- **HOW TO COMPLETE THIS TASK**:
Each line of the material below that holds the word "columns" needs to be copied.

- **PROVIDED DATA**:
· · ·

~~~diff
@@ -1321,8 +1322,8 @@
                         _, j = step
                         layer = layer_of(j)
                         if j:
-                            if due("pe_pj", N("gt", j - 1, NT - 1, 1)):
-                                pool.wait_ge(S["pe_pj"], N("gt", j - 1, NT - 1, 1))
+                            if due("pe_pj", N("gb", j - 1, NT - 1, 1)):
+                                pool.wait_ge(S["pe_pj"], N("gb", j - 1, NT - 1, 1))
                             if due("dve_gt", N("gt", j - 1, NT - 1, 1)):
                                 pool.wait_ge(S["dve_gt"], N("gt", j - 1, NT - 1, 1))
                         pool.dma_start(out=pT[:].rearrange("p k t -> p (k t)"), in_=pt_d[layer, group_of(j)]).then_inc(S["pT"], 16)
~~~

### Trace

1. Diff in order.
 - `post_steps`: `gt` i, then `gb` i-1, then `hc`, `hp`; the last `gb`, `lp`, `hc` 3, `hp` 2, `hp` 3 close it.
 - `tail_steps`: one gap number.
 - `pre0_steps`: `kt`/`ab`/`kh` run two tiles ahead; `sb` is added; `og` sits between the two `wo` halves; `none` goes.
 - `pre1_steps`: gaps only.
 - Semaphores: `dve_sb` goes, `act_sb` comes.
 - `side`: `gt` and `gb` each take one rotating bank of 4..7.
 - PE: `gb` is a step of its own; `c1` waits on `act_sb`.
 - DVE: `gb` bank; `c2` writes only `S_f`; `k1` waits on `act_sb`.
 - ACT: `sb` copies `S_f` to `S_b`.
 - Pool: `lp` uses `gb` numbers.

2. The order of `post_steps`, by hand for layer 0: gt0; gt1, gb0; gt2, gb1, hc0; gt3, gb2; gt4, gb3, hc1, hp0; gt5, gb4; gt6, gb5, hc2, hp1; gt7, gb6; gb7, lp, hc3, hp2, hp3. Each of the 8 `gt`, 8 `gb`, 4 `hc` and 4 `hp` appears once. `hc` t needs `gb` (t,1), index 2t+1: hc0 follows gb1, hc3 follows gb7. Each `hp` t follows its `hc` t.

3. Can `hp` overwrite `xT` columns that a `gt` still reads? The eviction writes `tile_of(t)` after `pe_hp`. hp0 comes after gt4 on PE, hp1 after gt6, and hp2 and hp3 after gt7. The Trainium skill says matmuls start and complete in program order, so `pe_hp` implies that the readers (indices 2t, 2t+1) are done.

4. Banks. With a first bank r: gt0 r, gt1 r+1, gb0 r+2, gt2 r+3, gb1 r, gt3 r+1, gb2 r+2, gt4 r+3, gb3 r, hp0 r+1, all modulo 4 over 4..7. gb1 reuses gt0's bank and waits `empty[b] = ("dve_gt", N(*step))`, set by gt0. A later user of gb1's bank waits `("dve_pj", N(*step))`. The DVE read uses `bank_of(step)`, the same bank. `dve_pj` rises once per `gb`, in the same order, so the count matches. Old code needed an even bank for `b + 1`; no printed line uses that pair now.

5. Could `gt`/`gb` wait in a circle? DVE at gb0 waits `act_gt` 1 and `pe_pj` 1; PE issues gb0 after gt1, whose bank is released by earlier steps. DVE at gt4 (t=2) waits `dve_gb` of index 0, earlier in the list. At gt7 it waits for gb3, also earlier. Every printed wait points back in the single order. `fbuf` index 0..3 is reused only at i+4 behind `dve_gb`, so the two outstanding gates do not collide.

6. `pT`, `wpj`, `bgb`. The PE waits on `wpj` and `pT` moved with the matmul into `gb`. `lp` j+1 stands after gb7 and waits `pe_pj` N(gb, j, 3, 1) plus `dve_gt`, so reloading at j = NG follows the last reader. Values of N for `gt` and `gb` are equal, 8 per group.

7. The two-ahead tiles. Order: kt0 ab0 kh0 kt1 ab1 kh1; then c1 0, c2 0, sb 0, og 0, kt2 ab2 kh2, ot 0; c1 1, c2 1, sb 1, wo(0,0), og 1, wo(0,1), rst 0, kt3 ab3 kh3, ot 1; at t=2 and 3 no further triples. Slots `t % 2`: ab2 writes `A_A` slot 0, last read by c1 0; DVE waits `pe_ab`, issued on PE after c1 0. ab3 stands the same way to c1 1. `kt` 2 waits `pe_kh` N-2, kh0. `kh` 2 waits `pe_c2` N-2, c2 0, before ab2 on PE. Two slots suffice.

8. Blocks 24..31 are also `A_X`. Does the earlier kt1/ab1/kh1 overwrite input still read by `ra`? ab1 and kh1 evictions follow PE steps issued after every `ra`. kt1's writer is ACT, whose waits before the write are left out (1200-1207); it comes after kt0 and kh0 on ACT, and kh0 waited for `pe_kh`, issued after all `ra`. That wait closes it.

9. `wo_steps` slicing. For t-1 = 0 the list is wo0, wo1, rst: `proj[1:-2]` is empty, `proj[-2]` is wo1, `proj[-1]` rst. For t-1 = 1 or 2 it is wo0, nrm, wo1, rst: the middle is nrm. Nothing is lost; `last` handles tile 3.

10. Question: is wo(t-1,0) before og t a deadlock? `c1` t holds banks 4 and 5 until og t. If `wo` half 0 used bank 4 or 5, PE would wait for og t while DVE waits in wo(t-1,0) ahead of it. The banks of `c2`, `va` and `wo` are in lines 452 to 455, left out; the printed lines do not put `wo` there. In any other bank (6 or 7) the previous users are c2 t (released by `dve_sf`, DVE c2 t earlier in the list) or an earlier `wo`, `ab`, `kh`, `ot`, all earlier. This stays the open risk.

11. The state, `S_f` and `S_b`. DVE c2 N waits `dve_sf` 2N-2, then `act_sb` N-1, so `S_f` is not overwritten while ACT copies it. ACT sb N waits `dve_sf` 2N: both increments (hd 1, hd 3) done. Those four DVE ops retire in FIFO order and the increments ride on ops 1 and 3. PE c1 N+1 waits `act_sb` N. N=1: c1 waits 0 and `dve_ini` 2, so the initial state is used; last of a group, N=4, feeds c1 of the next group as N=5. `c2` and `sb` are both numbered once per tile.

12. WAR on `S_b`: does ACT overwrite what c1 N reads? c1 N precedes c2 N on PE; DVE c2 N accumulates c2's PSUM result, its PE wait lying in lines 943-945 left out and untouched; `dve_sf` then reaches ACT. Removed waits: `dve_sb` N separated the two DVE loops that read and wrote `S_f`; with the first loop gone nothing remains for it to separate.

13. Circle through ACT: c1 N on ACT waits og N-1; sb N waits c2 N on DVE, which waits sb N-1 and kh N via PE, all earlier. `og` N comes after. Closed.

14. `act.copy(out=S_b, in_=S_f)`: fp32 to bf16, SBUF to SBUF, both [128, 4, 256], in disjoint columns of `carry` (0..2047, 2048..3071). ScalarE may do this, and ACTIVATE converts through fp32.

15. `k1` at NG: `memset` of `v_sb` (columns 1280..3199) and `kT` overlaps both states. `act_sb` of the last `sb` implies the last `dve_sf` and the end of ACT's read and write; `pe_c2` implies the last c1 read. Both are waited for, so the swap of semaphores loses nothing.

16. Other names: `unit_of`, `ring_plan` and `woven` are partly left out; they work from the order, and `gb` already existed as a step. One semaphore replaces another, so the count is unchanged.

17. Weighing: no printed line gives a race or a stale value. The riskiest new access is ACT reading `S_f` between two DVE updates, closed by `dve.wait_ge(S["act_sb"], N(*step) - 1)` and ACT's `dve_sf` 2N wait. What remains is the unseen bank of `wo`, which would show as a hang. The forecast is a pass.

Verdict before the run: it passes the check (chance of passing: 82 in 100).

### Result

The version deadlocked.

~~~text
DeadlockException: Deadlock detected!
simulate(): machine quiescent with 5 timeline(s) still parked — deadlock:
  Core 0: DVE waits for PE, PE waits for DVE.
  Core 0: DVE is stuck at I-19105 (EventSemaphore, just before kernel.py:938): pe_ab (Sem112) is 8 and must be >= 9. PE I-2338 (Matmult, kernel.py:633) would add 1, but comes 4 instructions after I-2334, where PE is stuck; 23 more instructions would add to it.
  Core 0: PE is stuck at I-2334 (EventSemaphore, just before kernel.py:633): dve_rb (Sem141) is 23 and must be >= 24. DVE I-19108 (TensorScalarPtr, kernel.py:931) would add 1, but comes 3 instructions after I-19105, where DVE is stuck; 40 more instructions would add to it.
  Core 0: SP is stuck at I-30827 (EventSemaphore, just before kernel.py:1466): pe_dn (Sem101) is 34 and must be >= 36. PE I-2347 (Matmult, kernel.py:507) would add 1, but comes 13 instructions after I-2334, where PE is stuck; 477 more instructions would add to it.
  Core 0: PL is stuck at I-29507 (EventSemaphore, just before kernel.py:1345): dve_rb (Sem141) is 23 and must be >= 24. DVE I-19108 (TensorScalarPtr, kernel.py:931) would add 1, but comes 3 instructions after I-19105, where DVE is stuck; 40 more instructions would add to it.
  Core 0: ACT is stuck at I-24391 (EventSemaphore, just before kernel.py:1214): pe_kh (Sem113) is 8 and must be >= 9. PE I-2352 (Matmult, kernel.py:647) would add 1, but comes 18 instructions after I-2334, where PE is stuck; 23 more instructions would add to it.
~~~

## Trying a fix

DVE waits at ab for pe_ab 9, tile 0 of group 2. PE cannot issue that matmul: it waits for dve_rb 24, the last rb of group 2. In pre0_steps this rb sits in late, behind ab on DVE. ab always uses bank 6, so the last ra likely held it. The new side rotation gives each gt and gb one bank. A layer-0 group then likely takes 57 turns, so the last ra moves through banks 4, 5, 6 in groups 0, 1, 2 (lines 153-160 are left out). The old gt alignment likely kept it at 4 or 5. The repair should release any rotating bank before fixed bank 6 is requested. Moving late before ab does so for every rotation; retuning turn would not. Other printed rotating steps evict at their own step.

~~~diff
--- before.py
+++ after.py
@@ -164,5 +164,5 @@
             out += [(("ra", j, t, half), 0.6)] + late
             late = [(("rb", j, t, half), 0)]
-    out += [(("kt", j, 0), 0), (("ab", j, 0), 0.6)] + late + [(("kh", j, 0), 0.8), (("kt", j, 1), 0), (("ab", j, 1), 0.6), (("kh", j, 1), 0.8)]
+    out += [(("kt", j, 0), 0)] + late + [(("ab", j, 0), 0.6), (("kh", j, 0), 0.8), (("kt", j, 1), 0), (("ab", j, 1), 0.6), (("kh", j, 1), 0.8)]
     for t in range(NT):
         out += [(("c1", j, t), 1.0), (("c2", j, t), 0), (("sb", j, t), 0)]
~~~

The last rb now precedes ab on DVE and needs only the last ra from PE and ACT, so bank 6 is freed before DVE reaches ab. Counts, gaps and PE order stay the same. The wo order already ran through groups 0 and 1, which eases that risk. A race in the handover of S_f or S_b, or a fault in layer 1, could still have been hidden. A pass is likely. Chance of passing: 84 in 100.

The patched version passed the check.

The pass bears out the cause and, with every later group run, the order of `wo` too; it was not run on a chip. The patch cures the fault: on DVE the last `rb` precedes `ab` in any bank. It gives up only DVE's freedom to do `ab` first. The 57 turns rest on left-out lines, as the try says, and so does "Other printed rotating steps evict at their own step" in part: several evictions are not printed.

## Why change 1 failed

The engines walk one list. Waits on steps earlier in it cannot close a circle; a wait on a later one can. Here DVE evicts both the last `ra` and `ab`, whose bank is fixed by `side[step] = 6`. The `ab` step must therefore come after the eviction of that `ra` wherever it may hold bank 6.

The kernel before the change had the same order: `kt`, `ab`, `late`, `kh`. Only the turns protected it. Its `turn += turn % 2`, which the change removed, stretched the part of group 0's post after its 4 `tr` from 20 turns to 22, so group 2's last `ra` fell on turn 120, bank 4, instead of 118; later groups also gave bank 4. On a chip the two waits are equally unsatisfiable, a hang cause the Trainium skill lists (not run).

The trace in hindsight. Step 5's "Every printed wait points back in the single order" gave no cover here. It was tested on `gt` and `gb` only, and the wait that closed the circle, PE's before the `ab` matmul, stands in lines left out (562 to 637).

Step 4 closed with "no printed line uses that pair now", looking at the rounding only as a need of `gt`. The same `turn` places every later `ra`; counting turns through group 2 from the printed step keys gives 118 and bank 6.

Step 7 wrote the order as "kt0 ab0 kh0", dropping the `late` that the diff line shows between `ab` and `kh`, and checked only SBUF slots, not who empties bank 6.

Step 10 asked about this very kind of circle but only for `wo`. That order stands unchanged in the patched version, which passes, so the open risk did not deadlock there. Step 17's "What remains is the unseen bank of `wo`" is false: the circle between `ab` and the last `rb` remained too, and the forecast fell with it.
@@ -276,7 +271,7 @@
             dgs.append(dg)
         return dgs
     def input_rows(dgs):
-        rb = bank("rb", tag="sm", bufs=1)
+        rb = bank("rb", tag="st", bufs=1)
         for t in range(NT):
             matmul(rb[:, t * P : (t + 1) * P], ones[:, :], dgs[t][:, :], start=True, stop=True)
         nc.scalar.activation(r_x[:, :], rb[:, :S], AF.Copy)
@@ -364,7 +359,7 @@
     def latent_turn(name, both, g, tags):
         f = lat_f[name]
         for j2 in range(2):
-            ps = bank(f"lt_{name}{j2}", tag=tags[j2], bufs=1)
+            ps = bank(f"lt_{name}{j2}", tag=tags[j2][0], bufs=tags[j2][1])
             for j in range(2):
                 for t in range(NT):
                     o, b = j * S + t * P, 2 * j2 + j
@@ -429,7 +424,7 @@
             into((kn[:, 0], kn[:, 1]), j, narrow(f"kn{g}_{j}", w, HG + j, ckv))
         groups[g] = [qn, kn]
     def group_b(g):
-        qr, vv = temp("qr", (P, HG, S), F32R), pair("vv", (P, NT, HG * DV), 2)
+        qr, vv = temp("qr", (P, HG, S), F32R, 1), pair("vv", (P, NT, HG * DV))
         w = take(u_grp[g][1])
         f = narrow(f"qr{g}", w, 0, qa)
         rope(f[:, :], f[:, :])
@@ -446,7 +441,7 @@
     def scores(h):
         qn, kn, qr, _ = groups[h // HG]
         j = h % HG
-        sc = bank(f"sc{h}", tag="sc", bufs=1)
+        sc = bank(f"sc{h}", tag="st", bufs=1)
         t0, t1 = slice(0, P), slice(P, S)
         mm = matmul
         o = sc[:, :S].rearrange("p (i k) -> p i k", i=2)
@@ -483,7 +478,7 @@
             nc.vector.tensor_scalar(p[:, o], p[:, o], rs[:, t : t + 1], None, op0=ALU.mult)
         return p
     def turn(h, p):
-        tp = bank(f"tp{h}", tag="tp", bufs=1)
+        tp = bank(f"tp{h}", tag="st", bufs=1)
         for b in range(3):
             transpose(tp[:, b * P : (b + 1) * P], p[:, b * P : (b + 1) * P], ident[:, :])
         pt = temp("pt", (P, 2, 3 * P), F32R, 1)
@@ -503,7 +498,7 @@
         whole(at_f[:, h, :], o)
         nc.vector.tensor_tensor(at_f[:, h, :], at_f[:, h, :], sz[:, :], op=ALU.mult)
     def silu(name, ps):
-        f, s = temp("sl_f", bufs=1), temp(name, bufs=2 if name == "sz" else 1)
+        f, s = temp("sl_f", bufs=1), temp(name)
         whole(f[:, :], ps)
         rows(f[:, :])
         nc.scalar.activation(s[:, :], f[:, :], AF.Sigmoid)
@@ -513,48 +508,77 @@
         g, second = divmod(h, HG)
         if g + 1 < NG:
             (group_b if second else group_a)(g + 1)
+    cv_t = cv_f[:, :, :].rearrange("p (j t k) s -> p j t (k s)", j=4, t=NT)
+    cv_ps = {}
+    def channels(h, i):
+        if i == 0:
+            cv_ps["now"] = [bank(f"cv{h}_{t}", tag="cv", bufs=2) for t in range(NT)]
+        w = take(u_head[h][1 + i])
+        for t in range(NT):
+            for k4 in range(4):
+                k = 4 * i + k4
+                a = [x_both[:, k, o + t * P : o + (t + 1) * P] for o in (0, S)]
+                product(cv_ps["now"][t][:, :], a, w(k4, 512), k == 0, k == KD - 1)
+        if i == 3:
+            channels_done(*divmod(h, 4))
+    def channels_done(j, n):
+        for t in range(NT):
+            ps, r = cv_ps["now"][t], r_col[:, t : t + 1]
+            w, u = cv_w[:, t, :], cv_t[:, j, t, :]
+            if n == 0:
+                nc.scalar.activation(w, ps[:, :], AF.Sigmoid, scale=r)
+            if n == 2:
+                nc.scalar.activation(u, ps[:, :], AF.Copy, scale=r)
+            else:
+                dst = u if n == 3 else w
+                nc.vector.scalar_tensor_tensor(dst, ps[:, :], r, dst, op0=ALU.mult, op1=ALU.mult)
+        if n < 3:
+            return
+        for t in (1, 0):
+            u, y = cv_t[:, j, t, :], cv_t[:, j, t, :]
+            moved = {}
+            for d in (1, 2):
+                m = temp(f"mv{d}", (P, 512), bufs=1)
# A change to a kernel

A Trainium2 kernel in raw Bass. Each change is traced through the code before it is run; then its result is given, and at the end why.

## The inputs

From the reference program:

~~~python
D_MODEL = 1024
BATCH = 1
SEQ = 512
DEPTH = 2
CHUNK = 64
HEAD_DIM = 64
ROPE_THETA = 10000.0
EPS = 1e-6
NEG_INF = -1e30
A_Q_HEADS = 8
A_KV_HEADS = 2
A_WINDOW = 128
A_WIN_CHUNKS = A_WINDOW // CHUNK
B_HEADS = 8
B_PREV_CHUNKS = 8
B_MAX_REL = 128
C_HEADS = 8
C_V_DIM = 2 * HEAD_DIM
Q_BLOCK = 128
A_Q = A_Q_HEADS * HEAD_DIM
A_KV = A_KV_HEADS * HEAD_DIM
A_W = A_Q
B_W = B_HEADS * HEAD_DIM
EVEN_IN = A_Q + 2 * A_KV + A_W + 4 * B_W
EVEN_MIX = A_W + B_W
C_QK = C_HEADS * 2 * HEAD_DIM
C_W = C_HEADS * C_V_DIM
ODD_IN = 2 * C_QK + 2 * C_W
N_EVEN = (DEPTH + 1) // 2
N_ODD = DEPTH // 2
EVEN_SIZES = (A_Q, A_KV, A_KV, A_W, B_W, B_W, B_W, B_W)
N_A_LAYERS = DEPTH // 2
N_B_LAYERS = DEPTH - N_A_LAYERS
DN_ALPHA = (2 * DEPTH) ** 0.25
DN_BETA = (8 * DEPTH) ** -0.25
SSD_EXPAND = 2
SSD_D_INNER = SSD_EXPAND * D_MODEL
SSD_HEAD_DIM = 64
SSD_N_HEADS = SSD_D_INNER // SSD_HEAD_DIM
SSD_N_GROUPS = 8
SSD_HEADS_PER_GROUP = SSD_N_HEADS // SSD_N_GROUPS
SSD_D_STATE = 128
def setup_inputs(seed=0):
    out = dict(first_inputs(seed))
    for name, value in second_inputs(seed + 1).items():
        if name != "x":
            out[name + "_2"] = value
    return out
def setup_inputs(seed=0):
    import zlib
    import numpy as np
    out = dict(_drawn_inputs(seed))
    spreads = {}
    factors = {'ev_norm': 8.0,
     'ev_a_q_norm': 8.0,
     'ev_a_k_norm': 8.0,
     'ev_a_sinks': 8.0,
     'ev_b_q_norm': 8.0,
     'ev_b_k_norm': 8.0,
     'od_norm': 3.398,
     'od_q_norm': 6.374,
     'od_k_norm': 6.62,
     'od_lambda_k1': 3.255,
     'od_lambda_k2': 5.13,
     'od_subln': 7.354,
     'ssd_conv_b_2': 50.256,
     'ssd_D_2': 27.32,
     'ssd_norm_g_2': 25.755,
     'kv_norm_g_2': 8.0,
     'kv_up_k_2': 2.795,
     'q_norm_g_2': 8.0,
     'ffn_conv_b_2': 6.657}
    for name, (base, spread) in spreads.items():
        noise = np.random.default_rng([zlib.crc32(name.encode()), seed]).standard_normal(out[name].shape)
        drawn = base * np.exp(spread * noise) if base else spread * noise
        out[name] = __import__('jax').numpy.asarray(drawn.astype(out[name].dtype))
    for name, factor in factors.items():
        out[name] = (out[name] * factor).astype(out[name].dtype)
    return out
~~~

· · ·

- **RESPONSE AREA**:
3. Can `hp` overwrite `xT` columns that a `gt` still reads? The eviction writes `tile_of(t)` after `pe_hp`. hp0 comes after gt4 on PE, hp1 after gt6, and hp2 and hp3 after gt7. The Trainium skill says matmuls start and complete in program order, so `pe_hp` implies that the readers (indices 2t, 2t+1) are done.
14. `act.copy(out=S_b, in_=S_f)`: fp32 to bf16, SBUF to SBUF, both [128, 4, 256], in disjoint columns of `carry` (0..2047, 2048..3071). ScalarE may do this, and ACTIVATE converts through fp32.
15. `k1` at NG: `memset` of `v_sb` (columns 1280..3199) and `kT` overlaps both states. `act_sb` of the last `sb` implies the last `dve_sf` and the end of ACT's read and write; `pe_c2` implies the last c1 read. Both are waited for, so the swap of semaphores loses nothing.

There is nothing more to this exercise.